TASK REQUIREMENTS >>
The material below contains a line with "a, NH]), ALU.mult))" and a line with "pool.wait_ge(product_read, b *". Copy exactly those two lines and all lines between them.

RECORDS FOR THE EXERCISE >>
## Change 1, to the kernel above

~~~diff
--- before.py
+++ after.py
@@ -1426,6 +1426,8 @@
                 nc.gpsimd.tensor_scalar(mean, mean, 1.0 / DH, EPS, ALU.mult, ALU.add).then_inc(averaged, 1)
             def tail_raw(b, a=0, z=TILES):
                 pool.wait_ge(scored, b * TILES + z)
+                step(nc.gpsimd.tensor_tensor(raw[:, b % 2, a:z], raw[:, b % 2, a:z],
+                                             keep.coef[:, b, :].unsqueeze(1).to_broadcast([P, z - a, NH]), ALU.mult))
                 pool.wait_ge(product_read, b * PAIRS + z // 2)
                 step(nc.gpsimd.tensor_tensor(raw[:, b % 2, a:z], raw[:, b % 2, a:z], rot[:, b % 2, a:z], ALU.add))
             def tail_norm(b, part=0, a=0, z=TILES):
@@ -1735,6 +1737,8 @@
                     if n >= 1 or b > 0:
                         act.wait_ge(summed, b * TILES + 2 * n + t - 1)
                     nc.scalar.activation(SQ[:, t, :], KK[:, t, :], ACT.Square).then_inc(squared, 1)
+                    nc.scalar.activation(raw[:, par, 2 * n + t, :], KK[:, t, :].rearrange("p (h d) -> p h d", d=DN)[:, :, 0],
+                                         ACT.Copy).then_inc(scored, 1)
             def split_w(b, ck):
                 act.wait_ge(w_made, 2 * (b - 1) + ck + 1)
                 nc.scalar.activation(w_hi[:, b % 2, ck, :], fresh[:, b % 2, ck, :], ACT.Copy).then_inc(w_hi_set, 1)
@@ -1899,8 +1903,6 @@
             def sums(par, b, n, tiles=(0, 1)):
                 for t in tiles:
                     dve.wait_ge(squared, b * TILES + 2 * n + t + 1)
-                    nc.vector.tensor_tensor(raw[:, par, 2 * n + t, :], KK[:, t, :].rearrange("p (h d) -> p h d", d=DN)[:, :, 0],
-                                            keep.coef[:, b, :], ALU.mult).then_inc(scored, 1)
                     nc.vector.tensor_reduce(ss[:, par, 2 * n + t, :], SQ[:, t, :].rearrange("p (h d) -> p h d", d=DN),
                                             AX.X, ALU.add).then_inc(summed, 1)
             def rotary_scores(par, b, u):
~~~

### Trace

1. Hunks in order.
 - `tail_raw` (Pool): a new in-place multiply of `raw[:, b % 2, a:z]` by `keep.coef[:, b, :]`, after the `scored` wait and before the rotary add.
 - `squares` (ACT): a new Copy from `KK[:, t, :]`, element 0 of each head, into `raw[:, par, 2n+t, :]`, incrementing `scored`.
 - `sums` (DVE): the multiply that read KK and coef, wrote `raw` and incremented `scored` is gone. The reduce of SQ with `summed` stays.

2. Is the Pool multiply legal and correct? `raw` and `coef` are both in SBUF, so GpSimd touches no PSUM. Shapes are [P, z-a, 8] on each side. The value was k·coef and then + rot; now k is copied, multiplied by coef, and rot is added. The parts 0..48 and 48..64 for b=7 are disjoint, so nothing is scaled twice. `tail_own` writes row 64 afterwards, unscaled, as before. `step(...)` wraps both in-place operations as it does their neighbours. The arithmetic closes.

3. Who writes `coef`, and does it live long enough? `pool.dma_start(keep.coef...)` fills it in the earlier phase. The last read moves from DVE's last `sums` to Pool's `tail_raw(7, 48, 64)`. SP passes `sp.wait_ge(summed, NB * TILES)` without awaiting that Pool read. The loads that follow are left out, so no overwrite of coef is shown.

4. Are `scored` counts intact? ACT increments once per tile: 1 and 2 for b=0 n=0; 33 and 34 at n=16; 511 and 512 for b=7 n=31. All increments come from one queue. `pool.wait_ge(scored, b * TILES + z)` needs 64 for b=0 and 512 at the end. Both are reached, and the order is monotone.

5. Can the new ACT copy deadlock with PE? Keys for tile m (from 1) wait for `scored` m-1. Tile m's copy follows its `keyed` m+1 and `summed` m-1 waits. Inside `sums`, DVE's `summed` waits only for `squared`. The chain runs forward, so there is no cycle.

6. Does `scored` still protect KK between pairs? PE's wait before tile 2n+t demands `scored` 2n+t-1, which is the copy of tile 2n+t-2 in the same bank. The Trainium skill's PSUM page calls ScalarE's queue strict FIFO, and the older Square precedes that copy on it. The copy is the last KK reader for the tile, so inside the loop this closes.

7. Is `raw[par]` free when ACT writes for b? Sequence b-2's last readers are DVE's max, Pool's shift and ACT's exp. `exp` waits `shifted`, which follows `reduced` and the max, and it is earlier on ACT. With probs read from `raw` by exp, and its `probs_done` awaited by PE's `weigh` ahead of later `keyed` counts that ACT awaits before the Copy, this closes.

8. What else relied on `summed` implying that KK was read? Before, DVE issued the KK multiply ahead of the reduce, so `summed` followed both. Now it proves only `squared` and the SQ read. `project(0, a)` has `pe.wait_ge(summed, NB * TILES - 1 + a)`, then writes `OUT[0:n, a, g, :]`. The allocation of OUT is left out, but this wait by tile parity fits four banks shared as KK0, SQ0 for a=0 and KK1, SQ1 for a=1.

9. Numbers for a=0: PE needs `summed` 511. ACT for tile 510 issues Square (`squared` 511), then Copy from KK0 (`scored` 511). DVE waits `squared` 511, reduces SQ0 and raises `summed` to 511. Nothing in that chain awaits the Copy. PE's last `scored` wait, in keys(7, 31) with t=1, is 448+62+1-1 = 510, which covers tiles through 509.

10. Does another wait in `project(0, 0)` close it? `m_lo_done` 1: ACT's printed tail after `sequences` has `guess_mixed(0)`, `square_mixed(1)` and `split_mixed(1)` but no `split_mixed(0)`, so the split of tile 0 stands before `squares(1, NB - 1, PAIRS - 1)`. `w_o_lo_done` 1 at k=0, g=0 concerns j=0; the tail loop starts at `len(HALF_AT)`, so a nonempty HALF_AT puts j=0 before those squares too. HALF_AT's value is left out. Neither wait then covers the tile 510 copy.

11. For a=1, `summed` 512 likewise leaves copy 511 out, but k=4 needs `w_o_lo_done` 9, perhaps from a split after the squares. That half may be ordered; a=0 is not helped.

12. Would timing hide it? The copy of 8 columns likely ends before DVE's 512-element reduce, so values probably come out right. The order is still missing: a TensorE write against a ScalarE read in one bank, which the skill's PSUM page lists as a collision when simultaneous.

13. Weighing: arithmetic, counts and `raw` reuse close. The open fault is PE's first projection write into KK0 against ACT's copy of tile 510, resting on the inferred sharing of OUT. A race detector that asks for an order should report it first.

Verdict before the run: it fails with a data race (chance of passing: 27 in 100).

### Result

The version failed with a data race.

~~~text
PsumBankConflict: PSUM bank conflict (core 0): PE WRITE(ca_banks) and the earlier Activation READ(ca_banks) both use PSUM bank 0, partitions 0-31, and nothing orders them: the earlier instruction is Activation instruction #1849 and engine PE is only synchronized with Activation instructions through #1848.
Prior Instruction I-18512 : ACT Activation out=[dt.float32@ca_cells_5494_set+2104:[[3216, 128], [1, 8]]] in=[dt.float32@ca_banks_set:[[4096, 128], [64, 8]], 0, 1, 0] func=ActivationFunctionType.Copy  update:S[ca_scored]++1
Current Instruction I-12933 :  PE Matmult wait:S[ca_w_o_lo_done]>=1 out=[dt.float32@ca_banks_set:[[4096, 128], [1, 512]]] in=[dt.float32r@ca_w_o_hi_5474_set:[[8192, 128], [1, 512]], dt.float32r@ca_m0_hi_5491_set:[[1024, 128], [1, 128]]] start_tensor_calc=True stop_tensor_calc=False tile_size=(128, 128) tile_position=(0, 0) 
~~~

WRITTEN RESPONSE >>
+                                             keep.coef[:, b, :].unsqueeze(1).to_broadcast([P, z - a, NH]), ALU.mult))
                 pool.wait_ge(product_read, b * PAIRS + z // 2)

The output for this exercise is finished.